• [WHAT YOU HAVE TO DO]
Stopping at the line that holds "BODIES = FFN1 + FFN_BODIES", repeat the lines below exactly, starting from the very first and including that final line.

• [THE DATA]
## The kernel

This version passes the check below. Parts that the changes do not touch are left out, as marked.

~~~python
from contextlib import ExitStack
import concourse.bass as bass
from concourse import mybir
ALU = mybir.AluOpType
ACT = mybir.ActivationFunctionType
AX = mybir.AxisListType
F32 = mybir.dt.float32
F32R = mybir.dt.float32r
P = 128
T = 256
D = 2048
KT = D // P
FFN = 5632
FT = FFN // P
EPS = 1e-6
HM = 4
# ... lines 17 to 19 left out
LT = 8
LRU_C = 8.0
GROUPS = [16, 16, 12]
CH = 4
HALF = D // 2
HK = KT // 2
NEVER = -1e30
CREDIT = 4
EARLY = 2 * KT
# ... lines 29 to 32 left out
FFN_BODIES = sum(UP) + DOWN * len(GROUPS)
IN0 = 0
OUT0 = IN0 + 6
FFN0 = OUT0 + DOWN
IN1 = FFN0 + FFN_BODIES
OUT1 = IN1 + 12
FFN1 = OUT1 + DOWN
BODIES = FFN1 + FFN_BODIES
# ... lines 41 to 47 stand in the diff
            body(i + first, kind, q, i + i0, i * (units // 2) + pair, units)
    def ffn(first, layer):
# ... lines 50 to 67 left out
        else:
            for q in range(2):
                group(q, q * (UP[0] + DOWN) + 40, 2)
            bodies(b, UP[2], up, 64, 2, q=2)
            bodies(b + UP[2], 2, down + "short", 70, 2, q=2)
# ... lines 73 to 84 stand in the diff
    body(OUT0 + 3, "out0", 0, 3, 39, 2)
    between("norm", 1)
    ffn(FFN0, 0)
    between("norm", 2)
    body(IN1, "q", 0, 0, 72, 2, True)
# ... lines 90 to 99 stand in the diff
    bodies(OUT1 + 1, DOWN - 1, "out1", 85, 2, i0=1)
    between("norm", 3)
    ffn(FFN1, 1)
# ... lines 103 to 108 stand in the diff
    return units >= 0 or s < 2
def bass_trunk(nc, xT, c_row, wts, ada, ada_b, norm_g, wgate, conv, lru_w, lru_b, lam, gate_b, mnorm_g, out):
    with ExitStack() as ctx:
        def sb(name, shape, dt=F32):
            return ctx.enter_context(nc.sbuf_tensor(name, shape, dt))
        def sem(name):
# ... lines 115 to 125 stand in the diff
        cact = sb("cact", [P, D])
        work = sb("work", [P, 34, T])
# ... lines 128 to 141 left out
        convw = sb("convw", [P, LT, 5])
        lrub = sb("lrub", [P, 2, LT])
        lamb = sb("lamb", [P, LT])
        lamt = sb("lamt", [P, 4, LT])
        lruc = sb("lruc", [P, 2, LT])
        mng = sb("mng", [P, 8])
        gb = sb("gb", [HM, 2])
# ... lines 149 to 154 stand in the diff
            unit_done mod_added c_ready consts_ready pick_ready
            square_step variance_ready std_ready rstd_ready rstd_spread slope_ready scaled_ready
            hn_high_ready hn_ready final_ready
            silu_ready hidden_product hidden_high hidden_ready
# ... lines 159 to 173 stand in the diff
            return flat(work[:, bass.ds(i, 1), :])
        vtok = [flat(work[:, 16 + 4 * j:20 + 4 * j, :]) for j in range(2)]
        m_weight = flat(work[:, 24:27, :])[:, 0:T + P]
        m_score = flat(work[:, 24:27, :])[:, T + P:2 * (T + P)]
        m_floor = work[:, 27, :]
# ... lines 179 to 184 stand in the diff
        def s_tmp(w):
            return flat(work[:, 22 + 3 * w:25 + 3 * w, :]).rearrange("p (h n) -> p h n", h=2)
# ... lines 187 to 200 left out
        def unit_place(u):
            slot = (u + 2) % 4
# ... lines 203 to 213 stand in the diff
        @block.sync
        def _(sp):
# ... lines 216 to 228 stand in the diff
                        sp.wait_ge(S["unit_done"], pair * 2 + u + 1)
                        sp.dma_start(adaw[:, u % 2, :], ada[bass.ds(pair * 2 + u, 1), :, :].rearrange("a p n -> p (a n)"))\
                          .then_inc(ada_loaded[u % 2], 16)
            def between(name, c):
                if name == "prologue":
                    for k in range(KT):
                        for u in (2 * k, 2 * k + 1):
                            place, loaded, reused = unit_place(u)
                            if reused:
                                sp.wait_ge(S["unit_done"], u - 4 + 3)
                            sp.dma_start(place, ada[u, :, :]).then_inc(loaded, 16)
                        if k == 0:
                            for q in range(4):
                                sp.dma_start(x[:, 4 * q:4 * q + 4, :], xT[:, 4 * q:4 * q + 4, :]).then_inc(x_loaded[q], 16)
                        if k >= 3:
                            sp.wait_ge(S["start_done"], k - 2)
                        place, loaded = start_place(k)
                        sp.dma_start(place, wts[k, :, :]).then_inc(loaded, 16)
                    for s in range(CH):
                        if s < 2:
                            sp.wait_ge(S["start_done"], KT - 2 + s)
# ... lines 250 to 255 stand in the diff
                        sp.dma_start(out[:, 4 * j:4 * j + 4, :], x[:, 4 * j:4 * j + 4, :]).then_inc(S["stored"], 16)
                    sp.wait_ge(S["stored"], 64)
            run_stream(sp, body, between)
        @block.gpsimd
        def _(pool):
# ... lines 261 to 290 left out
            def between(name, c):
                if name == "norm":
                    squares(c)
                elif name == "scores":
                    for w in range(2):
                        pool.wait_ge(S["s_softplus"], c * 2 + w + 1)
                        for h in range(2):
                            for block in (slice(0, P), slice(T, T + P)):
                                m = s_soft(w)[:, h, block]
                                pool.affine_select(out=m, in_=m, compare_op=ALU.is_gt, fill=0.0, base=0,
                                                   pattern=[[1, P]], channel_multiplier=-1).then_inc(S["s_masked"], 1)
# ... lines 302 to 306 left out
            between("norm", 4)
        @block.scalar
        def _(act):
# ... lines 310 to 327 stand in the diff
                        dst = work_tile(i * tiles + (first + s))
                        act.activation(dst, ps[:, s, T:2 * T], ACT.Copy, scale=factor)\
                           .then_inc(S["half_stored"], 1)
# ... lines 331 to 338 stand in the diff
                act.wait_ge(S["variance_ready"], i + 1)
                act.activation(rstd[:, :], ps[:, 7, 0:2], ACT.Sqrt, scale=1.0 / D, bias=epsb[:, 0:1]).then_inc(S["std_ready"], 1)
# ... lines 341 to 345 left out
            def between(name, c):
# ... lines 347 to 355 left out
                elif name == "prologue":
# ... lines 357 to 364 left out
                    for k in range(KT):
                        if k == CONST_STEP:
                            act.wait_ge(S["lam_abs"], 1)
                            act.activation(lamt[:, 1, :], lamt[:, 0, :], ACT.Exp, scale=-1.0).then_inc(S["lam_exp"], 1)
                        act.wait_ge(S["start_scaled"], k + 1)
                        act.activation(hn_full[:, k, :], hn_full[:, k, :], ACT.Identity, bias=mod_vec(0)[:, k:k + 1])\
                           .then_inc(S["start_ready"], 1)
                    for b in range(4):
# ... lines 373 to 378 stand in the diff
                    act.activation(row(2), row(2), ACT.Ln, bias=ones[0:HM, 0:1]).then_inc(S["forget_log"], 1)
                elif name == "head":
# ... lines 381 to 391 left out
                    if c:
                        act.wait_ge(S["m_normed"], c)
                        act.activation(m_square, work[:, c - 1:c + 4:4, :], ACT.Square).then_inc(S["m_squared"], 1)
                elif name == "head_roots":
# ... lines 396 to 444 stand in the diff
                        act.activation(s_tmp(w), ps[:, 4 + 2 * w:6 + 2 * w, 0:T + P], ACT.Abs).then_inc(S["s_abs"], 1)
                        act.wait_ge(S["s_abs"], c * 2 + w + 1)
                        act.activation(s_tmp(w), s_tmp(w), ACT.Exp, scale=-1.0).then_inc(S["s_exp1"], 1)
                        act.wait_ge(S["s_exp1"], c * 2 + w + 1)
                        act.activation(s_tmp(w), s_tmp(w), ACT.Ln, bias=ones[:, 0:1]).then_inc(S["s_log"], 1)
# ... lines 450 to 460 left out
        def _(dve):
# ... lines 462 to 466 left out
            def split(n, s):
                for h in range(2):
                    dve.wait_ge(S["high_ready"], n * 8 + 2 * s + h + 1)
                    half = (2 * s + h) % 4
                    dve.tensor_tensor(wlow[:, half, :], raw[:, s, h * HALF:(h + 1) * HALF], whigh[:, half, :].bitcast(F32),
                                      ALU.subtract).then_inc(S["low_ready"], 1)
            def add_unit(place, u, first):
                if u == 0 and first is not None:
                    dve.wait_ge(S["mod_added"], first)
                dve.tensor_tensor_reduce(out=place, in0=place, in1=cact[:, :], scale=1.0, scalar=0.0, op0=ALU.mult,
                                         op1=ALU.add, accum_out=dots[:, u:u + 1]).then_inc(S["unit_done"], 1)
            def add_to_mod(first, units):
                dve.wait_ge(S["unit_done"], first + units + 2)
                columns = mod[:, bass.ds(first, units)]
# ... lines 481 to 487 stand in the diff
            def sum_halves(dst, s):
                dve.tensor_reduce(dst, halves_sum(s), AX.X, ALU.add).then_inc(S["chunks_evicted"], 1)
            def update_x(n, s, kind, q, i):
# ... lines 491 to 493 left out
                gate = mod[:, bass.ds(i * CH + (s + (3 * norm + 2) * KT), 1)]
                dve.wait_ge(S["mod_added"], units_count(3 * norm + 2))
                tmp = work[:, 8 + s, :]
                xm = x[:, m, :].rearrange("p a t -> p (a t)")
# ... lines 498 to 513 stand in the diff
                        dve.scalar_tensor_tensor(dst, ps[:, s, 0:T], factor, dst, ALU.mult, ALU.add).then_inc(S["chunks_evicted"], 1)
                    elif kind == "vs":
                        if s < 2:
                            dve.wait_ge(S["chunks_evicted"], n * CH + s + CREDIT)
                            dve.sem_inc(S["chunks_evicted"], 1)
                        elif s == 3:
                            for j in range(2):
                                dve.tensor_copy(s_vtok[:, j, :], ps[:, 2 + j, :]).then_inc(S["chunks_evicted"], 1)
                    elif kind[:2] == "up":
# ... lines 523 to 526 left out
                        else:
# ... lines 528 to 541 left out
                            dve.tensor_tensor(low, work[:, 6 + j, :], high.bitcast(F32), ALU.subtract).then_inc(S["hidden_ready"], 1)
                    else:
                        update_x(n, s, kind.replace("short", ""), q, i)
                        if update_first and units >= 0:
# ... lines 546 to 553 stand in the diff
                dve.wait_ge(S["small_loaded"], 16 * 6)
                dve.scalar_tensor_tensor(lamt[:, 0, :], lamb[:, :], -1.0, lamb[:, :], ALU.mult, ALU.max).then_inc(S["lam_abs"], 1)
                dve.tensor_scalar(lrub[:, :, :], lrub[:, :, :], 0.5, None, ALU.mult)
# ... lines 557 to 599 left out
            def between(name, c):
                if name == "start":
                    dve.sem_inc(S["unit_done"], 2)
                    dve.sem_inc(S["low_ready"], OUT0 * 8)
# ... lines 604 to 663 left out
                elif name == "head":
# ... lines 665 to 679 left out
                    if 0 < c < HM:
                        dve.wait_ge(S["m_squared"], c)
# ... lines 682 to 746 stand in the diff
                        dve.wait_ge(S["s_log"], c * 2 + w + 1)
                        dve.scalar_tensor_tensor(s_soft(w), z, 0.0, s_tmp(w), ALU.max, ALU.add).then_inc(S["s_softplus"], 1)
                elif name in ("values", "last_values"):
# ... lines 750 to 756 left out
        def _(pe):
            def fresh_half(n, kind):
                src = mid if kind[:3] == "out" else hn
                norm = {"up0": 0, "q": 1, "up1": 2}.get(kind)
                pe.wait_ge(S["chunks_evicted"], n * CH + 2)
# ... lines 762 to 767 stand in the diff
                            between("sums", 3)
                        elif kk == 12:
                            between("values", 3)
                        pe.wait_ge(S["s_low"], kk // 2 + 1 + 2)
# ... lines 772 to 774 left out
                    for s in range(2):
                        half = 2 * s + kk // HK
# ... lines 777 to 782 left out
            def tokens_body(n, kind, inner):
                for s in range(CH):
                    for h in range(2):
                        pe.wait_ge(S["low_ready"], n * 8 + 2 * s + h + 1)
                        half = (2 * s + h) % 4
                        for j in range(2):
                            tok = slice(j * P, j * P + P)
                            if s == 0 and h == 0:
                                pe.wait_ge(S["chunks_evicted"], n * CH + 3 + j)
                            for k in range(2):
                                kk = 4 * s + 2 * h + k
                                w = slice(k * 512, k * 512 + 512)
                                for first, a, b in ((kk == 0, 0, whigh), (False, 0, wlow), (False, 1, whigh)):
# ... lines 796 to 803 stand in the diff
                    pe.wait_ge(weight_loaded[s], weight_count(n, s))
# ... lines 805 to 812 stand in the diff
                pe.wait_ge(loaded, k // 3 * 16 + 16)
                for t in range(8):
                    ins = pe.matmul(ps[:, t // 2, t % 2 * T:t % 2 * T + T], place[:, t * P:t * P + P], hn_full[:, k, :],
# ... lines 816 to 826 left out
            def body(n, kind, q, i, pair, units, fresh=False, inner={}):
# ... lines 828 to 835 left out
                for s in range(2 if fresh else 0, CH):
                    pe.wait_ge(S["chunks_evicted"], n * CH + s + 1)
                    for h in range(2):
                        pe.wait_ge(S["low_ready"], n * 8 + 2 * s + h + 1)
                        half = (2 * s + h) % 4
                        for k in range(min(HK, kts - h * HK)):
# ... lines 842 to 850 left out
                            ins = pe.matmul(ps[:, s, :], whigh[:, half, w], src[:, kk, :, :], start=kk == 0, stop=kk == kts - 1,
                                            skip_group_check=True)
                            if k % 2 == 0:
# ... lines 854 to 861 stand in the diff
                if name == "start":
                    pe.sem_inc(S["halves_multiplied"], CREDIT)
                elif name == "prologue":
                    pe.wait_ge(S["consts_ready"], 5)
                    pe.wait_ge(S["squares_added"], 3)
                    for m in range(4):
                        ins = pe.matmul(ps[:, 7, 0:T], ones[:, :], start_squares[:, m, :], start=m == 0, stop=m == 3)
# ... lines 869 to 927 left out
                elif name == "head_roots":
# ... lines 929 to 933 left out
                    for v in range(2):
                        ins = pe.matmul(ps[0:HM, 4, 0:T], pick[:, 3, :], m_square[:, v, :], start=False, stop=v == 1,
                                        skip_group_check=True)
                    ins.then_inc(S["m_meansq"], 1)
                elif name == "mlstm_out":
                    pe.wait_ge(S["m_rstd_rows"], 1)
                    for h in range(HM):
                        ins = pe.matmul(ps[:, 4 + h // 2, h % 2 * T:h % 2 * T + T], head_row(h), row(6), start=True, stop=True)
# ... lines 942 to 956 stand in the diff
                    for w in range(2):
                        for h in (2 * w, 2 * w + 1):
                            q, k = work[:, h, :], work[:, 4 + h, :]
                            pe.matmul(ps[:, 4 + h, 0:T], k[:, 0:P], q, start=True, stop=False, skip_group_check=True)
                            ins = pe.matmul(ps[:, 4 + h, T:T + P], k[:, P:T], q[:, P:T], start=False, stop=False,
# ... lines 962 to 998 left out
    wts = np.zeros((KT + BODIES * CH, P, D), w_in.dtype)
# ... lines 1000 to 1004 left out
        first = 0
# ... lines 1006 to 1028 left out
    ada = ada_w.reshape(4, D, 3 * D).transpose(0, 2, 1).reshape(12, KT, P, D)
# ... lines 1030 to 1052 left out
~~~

• [COMPLETED TASK]
## The kernel

This version passes the check below. Parts that the changes do not touch are left out, as marked.

~~~python
from contextlib import ExitStack
import concourse.bass as bass
from concourse import mybir
ALU = mybir.AluOpType
ACT = mybir.ActivationFunctionType
AX = mybir.AxisListType
F32 = mybir.dt.float32
F32R = mybir.dt.float32r
P = 128
T = 256
D = 2048
KT = D // P
FFN = 5632
FT = FFN // P
EPS = 1e-6
HM = 4
# ... lines 17 to 19 left out
LT = 8
LRU_C = 8.0
GROUPS = [16, 16, 12]
CH = 4
HALF = D // 2
HK = KT // 2
NEVER = -1e30
CREDIT = 4
EARLY = 2 * KT
# ... lines 29 to 32 left out
FFN_BODIES = sum(UP) + DOWN * len(GROUPS)
IN0 = 0
OUT0 = IN0 + 6
FFN0 = OUT0 + DOWN
IN1 = FFN0 + FFN_BODIES
OUT1 = IN1 + 12
FFN1 = OUT1 + DOWN
BODIES = FFN1 + FFN_BODIES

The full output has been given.